**What you should do:** Make a word-for-word copy of the entries below from their first line through the line with "and its transposes.", and add nothing.

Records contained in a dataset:
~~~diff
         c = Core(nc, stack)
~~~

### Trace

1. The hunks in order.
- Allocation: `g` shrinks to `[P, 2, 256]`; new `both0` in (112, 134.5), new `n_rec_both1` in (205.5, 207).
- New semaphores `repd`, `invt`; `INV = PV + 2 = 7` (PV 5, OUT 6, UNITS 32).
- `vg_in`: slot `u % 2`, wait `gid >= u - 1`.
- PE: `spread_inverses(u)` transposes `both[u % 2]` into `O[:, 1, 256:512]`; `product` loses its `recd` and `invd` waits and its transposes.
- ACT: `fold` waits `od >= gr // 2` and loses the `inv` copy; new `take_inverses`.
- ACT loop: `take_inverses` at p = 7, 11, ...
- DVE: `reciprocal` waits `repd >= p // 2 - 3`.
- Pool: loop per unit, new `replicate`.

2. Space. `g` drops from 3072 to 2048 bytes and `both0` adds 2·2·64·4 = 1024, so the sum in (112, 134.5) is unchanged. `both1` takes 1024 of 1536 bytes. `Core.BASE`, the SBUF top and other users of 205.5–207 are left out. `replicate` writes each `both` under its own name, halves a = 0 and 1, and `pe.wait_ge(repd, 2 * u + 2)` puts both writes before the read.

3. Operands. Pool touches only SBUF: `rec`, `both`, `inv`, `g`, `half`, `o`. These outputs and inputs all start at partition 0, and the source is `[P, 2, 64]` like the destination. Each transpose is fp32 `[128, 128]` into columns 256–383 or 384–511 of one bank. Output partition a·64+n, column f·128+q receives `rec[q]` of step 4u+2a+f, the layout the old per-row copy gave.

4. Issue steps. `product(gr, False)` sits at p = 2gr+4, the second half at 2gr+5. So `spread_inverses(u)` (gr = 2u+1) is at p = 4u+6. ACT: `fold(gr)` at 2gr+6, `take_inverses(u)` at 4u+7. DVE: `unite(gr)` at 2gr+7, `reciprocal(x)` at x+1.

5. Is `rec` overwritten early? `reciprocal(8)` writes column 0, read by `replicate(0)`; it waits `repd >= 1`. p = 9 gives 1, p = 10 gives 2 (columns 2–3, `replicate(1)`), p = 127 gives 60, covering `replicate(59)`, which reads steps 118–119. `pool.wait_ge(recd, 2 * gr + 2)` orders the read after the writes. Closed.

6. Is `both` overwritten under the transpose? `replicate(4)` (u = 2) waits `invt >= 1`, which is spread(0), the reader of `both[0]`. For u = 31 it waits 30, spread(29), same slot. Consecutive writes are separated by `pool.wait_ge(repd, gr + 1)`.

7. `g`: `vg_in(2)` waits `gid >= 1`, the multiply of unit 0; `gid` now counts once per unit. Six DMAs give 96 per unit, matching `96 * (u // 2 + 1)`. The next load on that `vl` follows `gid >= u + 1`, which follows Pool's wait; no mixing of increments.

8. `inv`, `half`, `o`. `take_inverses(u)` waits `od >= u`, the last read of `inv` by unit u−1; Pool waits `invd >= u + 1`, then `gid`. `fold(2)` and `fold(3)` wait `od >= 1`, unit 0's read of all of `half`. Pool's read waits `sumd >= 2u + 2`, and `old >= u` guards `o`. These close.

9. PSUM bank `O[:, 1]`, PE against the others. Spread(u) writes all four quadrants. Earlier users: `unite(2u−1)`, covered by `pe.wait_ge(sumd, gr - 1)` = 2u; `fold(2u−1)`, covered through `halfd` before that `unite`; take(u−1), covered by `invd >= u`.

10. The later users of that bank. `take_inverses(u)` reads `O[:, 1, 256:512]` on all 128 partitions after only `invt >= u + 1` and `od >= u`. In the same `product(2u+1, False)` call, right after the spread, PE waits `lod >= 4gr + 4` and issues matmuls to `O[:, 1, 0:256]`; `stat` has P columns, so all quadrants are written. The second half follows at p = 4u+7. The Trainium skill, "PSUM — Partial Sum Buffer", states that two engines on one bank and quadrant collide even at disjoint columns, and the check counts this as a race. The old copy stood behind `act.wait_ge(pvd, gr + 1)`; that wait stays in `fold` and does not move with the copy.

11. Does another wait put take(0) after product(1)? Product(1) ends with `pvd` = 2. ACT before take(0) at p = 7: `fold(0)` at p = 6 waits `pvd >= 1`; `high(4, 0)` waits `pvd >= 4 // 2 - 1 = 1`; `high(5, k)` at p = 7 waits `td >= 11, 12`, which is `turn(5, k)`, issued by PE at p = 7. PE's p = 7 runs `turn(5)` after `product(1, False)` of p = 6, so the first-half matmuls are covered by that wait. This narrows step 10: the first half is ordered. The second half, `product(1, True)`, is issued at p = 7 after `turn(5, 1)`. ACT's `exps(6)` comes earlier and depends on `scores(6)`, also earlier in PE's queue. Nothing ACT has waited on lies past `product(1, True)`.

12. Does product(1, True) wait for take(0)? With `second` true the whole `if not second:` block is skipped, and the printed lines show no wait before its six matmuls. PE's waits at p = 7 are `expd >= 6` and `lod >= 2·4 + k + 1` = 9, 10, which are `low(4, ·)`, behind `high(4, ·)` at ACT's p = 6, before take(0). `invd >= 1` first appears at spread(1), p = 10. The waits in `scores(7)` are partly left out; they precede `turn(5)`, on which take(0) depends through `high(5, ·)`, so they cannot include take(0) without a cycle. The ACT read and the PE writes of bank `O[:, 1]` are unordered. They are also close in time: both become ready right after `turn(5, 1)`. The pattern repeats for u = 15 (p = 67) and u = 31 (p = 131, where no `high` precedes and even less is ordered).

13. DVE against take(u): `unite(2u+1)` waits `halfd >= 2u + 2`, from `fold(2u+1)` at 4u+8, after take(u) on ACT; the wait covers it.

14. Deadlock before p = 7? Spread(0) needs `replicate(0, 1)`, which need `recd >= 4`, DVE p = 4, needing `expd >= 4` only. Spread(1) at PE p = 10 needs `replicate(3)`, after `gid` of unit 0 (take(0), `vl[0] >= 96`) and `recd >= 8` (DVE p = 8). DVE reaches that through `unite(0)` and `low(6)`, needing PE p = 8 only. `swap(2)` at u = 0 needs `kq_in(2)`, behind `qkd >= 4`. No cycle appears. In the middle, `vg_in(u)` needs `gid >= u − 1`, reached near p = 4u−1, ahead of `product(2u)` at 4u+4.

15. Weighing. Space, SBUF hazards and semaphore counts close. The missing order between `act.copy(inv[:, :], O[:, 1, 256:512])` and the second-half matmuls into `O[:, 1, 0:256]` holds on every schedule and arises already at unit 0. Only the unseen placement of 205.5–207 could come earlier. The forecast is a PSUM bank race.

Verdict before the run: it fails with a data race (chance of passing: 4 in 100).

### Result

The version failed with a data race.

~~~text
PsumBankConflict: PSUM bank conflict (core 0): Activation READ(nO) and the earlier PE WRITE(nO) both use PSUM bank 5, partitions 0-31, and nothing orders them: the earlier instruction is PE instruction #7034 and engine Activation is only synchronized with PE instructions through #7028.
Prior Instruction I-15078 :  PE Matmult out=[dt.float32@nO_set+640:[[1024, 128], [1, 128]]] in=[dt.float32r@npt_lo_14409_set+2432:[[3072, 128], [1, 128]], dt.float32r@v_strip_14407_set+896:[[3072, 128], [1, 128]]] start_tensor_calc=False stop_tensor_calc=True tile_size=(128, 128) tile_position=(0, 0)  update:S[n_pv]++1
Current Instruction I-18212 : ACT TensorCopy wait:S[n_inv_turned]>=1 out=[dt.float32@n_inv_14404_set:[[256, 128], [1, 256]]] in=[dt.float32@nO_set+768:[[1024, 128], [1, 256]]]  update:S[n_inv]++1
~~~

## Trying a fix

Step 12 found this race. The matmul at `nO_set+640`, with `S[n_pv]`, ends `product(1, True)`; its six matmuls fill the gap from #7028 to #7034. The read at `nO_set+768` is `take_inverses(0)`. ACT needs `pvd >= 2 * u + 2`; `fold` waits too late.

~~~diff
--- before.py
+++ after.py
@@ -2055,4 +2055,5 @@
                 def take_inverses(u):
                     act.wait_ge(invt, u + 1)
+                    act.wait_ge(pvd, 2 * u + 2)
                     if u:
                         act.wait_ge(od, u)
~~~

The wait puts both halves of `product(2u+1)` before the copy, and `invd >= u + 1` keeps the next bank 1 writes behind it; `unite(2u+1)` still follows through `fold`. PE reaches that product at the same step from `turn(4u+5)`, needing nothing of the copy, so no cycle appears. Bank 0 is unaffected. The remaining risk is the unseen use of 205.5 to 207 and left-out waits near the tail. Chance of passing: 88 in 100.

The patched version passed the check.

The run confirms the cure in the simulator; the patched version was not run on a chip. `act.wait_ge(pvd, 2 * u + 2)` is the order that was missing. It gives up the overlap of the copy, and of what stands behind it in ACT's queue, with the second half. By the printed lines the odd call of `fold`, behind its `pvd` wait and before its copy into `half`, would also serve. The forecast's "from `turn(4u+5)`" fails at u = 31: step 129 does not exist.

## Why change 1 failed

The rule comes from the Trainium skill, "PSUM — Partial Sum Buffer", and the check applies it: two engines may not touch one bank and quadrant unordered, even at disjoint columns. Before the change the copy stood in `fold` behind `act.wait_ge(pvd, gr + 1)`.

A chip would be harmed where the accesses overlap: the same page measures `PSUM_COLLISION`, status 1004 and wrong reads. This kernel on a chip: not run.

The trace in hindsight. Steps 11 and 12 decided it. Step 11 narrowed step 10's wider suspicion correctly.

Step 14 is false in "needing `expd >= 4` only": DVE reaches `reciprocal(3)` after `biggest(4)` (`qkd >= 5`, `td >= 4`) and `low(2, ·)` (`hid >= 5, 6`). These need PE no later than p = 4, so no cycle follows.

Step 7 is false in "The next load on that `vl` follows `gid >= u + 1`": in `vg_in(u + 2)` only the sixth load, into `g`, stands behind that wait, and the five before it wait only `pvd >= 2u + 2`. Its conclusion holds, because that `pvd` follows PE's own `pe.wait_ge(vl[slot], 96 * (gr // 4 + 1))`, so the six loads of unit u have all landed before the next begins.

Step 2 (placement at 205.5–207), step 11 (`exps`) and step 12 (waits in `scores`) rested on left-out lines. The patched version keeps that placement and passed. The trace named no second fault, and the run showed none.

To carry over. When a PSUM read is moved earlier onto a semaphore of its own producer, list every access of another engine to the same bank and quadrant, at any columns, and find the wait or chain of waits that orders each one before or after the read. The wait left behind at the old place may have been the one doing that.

**Result of the task:**
~~~diff
         c = Core(nc, stack)
~~~

### Trace

1. The hunks in order.
- Allocation: `g` shrinks to `[P, 2, 256]`; new `both0` in (112, 134.5), new `n_rec_both1` in (205.5, 207).
- New semaphores `repd`, `invt`; `INV = PV + 2 = 7` (PV 5, OUT 6, UNITS 32).
- `vg_in`: slot `u % 2`, wait `gid >= u - 1`.
- PE: `spread_inverses(u)` transposes `both[u % 2]` into `O[:, 1, 256:512]`; `product` loses its `recd` and `invd` waits and its transposes.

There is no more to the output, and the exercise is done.